**Requirement**
Which lines of the entries contain the string "lambda"? Please find them and copy them.

**The data**
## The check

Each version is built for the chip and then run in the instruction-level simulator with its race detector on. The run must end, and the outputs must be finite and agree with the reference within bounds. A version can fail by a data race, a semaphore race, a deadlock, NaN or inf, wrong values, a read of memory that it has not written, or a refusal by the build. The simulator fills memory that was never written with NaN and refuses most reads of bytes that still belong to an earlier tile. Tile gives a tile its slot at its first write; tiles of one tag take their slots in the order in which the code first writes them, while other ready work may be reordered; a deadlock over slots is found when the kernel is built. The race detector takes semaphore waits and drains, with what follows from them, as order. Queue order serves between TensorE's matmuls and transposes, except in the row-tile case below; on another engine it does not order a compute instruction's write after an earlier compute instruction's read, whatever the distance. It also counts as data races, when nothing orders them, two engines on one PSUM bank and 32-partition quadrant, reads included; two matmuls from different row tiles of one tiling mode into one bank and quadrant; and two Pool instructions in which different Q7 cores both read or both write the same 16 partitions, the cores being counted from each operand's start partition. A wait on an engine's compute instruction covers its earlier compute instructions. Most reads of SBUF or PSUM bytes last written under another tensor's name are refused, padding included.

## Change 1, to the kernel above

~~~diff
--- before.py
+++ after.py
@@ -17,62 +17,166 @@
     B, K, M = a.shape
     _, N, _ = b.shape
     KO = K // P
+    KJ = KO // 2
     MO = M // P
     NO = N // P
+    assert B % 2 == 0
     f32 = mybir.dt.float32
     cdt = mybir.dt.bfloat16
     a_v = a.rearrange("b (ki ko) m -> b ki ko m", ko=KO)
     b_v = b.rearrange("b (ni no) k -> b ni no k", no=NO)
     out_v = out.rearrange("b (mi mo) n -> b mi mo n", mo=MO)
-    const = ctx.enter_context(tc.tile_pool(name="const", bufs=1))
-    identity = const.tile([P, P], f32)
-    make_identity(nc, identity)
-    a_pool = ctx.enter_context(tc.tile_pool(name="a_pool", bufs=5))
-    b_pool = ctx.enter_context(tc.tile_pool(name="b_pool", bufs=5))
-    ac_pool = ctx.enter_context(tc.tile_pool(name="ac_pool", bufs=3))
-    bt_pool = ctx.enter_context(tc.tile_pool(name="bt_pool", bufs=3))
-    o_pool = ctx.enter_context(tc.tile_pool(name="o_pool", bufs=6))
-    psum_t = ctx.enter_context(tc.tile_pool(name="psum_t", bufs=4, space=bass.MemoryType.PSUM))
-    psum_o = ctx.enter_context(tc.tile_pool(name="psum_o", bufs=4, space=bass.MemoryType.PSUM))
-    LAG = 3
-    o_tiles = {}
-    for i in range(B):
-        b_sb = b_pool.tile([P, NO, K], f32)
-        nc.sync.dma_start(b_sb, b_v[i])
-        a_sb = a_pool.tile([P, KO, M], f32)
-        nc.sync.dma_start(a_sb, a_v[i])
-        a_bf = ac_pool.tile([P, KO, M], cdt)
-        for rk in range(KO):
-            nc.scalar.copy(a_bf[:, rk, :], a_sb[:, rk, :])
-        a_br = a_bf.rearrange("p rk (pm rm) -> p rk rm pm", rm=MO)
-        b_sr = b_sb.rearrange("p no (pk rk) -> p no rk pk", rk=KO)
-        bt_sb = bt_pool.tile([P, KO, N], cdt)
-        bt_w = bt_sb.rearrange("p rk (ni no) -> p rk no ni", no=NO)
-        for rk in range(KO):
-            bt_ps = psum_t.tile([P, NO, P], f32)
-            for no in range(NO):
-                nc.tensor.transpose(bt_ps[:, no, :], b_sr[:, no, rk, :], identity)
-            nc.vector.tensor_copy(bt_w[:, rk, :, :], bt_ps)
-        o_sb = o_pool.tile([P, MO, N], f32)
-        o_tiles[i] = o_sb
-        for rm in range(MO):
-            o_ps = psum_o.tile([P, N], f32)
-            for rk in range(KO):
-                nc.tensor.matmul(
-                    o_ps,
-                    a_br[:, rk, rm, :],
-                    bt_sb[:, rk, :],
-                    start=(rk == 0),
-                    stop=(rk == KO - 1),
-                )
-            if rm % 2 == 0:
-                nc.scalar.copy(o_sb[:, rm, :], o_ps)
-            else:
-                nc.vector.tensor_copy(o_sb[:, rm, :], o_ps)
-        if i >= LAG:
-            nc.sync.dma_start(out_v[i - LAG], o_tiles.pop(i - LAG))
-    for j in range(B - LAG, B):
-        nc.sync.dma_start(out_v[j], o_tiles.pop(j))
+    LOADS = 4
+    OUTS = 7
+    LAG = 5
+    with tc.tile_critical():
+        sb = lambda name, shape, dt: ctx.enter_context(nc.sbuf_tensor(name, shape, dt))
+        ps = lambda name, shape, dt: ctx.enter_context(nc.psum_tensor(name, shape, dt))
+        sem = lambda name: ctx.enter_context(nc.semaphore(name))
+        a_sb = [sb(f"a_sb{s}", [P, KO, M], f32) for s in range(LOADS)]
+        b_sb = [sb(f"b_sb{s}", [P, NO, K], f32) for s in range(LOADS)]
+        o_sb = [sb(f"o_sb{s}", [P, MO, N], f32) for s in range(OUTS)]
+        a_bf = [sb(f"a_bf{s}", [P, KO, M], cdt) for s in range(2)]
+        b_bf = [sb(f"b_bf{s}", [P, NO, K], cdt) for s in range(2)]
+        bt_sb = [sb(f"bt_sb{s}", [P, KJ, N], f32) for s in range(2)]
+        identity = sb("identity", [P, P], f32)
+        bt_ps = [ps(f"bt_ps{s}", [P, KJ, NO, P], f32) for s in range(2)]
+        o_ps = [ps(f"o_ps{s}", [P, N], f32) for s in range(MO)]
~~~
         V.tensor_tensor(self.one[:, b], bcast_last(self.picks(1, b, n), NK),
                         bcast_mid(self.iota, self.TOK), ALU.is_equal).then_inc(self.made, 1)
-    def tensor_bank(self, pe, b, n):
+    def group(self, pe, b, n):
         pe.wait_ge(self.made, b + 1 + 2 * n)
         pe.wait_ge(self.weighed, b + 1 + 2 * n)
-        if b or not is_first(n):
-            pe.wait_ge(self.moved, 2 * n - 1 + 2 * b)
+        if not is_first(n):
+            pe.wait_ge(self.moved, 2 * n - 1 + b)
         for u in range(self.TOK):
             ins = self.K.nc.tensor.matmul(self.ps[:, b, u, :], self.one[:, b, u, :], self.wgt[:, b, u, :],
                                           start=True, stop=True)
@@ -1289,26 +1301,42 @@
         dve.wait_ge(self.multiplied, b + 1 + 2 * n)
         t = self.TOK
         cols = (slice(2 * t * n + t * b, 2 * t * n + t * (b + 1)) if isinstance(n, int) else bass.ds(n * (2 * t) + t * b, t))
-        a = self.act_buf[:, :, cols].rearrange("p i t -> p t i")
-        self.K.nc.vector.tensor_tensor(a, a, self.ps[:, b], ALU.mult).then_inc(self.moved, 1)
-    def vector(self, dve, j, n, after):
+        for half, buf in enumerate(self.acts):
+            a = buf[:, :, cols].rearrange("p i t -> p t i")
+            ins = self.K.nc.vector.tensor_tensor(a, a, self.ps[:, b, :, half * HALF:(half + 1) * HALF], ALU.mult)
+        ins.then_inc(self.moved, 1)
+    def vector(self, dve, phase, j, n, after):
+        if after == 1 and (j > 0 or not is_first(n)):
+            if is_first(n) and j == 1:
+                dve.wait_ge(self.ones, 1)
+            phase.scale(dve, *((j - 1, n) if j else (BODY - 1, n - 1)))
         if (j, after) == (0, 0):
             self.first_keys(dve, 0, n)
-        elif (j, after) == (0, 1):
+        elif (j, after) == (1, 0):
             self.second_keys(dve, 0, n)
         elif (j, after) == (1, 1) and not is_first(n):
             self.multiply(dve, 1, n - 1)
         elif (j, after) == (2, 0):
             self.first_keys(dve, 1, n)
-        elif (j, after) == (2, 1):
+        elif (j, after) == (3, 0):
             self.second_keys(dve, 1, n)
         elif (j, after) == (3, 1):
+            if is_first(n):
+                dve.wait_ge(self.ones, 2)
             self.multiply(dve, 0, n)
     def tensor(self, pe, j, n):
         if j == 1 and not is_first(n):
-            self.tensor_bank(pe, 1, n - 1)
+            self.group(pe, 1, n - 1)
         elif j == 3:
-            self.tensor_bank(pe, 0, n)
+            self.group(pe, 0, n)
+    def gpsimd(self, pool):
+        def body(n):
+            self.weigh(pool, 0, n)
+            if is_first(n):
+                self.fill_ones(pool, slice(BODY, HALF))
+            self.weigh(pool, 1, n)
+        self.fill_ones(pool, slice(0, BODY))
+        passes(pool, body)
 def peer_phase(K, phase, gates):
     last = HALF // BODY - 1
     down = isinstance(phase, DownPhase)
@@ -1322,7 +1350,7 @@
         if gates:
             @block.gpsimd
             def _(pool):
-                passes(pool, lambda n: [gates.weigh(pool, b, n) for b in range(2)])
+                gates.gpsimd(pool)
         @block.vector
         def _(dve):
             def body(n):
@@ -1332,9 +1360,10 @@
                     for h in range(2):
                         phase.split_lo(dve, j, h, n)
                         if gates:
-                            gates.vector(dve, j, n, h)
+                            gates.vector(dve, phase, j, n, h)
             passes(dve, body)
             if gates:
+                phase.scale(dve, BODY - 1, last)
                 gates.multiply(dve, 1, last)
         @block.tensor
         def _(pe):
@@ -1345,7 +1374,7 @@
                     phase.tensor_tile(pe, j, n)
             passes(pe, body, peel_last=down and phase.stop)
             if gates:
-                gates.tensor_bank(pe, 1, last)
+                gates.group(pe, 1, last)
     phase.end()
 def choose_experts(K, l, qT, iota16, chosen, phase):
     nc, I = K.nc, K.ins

**Solution to this problem**
+        sb = lambda name, shape, dt: ctx.enter_context(nc.sbuf_tensor(name, shape, dt))
+        ps = lambda name, shape, dt: ctx.enter_context(nc.psum_tensor(name, shape, dt))
+        sem = lambda name: ctx.enter_context(nc.semaphore(name))
-                passes(pool, lambda n: [gates.weigh(pool, b, n) for b in range(2)])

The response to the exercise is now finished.